*** Material for the task
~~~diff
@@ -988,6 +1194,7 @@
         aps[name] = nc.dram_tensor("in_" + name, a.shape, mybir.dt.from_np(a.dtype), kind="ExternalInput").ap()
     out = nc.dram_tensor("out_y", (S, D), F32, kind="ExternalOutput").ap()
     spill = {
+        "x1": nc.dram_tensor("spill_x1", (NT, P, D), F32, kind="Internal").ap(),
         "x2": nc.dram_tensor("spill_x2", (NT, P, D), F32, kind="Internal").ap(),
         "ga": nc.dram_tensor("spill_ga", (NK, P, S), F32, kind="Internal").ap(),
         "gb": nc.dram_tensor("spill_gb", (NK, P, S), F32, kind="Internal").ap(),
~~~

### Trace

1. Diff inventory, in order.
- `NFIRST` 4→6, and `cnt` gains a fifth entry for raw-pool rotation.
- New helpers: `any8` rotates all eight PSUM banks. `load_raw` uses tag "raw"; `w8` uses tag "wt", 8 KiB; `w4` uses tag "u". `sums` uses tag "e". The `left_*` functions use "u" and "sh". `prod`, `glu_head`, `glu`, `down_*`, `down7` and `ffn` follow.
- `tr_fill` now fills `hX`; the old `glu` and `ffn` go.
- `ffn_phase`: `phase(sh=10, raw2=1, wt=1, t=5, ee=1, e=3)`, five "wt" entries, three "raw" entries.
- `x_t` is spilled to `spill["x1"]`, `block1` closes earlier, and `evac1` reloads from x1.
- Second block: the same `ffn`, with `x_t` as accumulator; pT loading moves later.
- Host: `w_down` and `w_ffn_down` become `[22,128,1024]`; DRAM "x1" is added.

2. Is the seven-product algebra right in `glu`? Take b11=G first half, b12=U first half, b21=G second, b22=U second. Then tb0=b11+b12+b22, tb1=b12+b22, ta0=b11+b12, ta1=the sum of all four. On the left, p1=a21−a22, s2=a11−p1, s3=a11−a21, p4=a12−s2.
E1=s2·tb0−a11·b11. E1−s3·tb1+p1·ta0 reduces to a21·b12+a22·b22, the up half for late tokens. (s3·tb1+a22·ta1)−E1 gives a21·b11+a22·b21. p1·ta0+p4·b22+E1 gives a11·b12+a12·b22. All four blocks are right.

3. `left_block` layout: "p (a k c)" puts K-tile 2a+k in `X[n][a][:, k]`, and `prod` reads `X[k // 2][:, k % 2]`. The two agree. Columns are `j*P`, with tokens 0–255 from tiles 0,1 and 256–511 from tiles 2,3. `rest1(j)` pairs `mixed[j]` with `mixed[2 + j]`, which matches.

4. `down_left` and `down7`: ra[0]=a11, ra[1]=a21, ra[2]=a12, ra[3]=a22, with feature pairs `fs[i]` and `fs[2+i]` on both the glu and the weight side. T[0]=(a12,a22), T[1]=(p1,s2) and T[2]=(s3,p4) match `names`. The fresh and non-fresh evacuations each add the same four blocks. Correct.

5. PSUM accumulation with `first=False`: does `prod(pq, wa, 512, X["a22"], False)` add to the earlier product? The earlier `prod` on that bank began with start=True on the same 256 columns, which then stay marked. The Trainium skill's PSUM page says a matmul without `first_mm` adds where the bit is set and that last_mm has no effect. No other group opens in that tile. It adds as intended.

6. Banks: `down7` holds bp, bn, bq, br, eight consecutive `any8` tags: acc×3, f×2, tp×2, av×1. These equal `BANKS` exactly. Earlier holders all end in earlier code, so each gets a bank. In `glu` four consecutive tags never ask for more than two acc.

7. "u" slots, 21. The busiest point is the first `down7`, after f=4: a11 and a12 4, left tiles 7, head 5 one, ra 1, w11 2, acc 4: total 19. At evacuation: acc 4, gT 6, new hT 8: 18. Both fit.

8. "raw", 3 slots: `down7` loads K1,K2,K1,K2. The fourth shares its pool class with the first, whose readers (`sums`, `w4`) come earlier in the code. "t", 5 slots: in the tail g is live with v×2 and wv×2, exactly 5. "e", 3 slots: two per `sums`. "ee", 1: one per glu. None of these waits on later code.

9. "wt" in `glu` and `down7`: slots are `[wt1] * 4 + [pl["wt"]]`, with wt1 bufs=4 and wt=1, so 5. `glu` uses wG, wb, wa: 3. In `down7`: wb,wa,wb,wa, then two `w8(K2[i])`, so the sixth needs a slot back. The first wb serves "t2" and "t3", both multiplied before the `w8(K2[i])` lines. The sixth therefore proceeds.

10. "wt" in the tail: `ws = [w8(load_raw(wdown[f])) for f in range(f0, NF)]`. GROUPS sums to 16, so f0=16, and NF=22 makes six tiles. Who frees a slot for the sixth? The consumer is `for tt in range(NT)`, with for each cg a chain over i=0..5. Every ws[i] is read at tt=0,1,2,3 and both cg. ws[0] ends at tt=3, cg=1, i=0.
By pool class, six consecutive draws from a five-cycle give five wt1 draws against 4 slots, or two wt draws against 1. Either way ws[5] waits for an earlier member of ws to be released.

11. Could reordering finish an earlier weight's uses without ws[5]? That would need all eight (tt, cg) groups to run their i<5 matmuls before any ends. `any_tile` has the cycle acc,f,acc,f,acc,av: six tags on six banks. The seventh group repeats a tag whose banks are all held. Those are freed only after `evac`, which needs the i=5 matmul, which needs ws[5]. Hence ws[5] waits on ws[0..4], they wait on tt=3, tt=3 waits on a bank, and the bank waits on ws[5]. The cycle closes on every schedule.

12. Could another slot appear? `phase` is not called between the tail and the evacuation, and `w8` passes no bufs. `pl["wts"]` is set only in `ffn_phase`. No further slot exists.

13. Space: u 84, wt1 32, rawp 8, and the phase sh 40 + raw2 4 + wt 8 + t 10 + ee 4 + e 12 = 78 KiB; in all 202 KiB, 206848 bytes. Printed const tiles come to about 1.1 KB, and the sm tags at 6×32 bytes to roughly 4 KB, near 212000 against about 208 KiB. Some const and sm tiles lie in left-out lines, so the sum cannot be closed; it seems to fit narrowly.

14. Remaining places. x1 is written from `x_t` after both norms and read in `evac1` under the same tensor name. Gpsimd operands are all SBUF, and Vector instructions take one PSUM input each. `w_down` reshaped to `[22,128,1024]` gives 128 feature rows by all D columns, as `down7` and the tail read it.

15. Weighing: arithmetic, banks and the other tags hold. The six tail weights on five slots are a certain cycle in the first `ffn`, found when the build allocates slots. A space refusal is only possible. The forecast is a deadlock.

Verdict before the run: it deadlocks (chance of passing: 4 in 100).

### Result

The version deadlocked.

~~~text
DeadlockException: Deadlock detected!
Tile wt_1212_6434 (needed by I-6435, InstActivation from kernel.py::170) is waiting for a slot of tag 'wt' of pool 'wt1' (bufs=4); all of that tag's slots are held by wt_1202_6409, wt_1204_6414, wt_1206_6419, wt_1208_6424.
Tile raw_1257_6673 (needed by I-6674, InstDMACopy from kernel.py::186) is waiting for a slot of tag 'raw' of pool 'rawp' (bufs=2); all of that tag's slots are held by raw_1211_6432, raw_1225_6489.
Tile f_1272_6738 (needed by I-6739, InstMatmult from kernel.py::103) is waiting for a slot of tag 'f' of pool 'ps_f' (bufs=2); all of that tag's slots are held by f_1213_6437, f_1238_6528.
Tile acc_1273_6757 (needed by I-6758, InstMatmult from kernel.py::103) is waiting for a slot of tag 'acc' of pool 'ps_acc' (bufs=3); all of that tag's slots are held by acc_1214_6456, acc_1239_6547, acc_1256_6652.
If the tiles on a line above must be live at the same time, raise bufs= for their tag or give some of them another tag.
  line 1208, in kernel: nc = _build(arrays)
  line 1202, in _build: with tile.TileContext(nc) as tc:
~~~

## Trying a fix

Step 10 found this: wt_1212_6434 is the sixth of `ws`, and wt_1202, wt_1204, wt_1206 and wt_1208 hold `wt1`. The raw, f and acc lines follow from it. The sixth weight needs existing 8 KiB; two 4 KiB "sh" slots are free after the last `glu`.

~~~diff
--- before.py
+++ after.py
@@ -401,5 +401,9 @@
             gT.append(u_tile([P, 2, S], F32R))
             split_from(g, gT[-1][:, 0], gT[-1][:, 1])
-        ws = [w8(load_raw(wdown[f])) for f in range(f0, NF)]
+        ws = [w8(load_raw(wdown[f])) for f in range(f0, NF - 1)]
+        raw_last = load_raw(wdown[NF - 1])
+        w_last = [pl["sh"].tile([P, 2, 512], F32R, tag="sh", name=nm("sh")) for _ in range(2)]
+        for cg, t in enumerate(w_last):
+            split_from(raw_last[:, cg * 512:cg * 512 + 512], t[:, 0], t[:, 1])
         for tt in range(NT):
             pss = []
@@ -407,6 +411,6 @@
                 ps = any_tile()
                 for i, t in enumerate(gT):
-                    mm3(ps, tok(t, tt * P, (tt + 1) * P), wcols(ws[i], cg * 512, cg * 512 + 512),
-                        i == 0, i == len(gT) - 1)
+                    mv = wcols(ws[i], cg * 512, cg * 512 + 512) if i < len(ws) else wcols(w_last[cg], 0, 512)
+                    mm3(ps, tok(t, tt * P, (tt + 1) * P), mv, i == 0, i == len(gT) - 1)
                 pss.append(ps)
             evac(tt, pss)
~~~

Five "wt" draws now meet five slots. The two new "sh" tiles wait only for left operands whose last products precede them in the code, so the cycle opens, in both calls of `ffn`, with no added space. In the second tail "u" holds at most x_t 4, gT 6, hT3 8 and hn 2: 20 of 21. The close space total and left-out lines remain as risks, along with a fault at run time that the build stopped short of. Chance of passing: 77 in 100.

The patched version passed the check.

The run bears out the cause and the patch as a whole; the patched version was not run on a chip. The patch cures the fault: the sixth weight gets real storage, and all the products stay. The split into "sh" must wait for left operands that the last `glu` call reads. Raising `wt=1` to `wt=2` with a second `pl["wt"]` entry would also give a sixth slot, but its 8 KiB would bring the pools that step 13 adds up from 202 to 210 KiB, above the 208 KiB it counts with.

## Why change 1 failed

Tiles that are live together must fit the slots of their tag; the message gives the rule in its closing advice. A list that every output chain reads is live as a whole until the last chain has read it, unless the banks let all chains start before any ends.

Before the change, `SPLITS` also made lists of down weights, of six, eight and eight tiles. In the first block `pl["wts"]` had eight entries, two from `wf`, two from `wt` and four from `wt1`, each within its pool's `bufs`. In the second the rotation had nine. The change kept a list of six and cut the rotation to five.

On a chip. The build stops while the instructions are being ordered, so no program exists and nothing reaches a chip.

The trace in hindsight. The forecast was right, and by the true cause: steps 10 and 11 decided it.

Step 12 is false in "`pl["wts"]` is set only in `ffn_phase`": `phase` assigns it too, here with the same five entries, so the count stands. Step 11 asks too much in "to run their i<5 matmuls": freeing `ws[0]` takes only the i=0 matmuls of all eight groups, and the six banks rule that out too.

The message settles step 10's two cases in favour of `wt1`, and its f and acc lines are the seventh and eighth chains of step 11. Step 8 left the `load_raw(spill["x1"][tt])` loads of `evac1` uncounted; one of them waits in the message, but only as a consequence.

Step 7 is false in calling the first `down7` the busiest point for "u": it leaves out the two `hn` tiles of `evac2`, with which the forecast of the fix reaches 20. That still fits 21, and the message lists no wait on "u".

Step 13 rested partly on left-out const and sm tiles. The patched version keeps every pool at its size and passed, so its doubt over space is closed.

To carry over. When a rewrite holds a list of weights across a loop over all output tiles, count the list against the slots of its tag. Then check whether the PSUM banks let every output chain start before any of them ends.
******
- What you will do -
Extract exactly and only the lines above from the line containing "15. Weighing: arithmetic, banks" through the line containing "Tile f_1272_6738 (needed", both end lines included.

- Exercise response -
15. Weighing: arithmetic, banks and the other tags hold. The six tail weights on five slots are a certain cycle in the first `ffn`, found when the build allocates slots. A space refusal is only possible. The forecast is a deadlock.

Verdict before the run: it deadlocks (chance of passing: 4 in 100).

### Result

The version deadlocked.

~~~text
DeadlockException: Deadlock detected!
Tile wt_1212_6434 (needed by I-6435, InstActivation from kernel.py::170) is waiting for a slot of tag 'wt' of pool 'wt1' (bufs=4); all of that tag's slots are held by wt_1202_6409, wt_1204_6414, wt_1206_6419, wt_1208_6424.
Tile raw_1257_6673 (needed by I-6674, InstDMACopy from kernel.py::186) is waiting for a slot of tag 'raw' of pool 'rawp' (bufs=2); all of that tag's slots are held by raw_1211_6432, raw_1225_6489.
Tile f_1272_6738 (needed by I-6739, InstMatmult from kernel.py::103) is waiting for a slot of tag 'f' of pool 'ps_f' (bufs=2); all of that tag's slots are held by f_1213_6437, f_1238_6528.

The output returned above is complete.